#### [Source information]
- - - - -

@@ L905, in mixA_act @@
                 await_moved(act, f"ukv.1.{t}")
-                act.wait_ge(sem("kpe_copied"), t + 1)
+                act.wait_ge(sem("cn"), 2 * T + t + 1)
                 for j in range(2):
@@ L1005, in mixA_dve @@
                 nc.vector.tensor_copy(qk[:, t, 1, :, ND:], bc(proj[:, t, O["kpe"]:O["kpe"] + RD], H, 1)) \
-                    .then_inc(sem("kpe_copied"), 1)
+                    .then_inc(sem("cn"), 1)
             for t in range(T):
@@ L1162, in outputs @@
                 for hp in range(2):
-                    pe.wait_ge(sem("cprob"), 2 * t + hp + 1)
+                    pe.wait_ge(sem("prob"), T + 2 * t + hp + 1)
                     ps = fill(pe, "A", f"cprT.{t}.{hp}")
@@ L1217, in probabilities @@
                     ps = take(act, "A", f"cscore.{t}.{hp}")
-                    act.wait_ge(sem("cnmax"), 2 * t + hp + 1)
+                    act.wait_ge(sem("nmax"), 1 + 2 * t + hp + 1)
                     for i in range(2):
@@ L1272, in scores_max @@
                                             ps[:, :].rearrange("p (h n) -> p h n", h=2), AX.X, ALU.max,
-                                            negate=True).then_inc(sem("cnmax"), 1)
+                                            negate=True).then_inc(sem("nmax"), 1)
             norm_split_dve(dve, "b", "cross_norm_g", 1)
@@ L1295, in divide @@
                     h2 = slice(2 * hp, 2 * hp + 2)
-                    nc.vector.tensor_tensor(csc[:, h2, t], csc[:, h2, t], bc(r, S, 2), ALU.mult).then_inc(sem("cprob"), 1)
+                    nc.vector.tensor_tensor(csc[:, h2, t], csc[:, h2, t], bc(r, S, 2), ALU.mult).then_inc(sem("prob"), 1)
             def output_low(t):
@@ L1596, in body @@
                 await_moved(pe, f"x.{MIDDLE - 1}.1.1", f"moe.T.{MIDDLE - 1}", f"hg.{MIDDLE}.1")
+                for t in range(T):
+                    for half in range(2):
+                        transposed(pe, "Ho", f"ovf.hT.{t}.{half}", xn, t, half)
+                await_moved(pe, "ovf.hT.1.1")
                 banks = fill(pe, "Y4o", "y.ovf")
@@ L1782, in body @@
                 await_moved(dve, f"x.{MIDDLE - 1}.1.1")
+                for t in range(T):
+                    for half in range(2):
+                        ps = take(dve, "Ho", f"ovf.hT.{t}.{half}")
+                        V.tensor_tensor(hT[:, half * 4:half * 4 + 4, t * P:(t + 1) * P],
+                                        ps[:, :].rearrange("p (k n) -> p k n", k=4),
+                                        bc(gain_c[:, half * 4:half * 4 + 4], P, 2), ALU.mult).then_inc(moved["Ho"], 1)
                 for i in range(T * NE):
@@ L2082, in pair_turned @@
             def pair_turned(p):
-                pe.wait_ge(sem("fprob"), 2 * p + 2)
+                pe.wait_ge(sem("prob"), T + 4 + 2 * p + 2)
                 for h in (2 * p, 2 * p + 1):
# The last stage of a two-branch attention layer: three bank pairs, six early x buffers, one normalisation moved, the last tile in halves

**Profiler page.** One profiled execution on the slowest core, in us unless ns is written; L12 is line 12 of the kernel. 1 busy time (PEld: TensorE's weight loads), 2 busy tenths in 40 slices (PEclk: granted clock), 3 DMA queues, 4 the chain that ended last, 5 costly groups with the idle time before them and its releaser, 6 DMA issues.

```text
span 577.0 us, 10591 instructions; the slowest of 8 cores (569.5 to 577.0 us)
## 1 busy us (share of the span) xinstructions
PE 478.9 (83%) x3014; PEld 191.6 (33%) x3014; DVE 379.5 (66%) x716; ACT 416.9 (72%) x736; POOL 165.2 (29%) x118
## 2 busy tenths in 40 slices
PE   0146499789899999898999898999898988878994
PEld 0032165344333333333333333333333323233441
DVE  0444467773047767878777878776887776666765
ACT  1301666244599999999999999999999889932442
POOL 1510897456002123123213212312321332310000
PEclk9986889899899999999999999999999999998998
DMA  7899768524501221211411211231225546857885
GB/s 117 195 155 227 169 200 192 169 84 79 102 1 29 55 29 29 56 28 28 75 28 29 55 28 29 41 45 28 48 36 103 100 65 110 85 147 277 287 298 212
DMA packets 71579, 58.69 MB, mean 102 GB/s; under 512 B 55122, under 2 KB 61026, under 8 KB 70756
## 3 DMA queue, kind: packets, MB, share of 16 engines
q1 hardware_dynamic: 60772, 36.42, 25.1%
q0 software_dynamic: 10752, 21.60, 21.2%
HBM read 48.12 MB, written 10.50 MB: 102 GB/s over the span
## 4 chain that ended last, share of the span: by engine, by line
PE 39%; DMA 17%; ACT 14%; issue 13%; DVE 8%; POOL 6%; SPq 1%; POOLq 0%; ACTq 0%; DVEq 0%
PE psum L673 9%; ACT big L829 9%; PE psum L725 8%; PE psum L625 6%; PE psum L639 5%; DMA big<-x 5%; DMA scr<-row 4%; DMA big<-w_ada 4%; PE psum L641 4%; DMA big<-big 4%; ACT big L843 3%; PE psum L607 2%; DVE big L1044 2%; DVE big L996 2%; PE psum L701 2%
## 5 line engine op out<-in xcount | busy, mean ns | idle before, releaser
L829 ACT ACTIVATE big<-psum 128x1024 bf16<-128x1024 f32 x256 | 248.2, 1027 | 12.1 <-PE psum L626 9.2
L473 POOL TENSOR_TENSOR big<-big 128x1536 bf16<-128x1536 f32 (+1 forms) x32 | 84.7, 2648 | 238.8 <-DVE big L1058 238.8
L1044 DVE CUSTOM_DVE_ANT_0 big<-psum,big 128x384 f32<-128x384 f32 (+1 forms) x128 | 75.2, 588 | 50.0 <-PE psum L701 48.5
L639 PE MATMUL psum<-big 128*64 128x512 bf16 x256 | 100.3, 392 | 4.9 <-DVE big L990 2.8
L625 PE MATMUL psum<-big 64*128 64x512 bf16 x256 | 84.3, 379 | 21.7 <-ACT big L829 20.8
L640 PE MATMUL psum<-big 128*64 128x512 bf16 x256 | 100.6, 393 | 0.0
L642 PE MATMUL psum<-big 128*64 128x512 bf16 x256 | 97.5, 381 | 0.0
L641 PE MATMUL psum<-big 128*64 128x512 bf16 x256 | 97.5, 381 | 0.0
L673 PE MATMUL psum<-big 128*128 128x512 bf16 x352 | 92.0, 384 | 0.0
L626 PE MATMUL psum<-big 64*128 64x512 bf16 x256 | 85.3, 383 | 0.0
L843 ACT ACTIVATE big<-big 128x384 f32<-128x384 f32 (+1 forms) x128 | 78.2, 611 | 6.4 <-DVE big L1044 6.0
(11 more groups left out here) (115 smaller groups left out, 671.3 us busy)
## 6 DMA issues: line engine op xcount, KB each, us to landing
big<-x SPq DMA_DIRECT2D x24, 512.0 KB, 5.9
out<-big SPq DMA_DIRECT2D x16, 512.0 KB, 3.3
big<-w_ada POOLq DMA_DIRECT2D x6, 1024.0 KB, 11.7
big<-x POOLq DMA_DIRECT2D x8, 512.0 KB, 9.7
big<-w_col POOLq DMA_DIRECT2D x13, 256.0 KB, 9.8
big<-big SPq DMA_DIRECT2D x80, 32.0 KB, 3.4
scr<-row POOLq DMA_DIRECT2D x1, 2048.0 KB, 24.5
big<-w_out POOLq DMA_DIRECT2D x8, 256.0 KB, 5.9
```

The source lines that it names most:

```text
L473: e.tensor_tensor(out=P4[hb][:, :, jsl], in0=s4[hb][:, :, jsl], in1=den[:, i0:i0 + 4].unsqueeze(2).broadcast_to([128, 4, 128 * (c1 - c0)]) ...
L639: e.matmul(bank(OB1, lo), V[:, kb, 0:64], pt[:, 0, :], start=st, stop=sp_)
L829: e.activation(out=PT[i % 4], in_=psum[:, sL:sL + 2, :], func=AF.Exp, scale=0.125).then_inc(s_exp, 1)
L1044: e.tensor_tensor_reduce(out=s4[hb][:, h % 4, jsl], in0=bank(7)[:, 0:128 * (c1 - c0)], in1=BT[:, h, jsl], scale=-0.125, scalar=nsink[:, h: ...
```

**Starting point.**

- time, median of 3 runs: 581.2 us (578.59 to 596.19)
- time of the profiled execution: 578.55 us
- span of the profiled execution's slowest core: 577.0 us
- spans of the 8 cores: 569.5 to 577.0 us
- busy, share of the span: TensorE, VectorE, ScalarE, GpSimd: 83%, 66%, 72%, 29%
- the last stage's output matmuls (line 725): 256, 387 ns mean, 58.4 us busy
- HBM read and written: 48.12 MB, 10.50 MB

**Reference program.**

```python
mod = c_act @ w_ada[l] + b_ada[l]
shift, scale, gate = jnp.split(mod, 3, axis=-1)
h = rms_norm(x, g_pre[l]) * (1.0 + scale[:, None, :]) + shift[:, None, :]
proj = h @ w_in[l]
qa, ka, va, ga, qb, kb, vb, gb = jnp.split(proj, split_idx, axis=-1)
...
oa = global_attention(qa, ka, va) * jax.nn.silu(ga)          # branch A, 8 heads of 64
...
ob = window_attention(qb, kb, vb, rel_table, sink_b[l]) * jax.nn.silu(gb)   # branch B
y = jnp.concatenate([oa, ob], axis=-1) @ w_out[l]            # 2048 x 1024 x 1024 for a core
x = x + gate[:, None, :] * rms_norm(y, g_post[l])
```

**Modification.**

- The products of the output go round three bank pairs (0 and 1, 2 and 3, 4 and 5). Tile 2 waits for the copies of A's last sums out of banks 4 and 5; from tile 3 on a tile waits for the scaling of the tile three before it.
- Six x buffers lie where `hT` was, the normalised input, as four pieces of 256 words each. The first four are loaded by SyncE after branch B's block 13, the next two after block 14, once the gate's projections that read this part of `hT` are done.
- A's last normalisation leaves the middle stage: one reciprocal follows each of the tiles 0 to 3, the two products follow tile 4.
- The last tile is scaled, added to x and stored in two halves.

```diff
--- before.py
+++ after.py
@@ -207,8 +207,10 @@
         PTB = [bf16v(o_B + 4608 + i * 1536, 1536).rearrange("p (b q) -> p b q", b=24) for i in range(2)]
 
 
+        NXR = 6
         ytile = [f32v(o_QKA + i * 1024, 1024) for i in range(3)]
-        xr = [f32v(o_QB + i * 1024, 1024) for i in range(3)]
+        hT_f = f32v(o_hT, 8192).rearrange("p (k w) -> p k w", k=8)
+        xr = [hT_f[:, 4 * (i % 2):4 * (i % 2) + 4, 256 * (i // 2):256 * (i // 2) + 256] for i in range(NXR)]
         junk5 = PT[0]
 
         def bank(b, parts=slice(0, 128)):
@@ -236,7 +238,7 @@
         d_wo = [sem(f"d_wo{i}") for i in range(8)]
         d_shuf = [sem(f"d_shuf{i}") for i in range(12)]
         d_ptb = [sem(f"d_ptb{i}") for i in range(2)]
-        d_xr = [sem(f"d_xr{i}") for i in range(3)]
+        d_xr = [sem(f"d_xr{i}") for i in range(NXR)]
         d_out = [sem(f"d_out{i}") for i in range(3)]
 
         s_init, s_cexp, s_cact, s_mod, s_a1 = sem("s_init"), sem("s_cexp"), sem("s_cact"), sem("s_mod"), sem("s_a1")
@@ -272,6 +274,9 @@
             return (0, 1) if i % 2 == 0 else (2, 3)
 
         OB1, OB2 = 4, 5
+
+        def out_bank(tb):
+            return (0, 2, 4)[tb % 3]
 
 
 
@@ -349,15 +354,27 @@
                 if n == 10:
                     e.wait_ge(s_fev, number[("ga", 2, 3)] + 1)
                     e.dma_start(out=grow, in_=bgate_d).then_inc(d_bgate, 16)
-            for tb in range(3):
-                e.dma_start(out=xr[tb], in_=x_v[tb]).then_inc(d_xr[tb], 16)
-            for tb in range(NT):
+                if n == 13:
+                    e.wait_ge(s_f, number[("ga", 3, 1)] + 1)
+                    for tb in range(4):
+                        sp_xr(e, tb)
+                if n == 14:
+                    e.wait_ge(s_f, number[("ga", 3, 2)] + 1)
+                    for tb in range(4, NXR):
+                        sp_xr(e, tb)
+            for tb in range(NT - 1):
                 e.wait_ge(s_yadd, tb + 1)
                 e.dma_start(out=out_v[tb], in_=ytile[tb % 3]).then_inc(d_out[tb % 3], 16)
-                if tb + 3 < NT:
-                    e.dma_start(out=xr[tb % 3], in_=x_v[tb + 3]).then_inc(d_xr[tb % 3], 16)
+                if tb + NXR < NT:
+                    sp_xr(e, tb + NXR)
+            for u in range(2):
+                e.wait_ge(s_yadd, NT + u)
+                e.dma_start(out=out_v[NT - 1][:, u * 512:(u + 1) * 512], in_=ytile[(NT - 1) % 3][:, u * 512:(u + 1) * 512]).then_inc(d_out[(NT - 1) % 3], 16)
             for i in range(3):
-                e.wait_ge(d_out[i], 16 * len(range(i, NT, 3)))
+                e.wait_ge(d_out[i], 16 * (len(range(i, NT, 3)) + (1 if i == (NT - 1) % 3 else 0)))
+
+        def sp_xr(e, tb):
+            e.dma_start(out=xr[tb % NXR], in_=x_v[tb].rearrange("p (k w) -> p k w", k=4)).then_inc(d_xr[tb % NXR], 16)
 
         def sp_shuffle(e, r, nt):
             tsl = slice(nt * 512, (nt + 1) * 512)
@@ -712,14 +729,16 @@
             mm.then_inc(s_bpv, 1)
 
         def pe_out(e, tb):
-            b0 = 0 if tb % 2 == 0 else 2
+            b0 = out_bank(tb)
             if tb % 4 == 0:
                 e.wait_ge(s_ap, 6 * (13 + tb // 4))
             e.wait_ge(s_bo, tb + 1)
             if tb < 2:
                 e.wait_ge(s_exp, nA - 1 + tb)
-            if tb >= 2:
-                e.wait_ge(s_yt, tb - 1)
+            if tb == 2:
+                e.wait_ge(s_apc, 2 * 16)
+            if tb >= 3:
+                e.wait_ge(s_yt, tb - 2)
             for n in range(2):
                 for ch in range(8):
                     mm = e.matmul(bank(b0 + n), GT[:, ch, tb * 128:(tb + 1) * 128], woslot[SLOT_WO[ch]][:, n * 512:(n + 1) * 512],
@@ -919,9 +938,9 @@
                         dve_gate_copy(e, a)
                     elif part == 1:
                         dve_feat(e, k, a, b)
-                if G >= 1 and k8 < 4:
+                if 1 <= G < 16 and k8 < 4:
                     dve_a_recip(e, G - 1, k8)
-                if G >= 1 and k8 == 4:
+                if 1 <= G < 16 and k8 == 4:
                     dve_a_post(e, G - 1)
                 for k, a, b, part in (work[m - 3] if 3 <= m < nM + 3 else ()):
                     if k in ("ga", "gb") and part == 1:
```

- - - - -

#### [About this exercise]
Copy every line from the data that includes the string "ACTIVATE".

#### [Your solution]
L829 ACT ACTIVATE big<-psum 128x1024 bf16<-128x1024 f32 x256 | 248.2, 1027 | 12.1 <-PE psum L626 9.2
L843 ACT ACTIVATE big<-big 128x384 f32<-128x384 f32 (+1 forms) x128 | 78.2, 611 | 6.4 <-DVE big L1044 6.0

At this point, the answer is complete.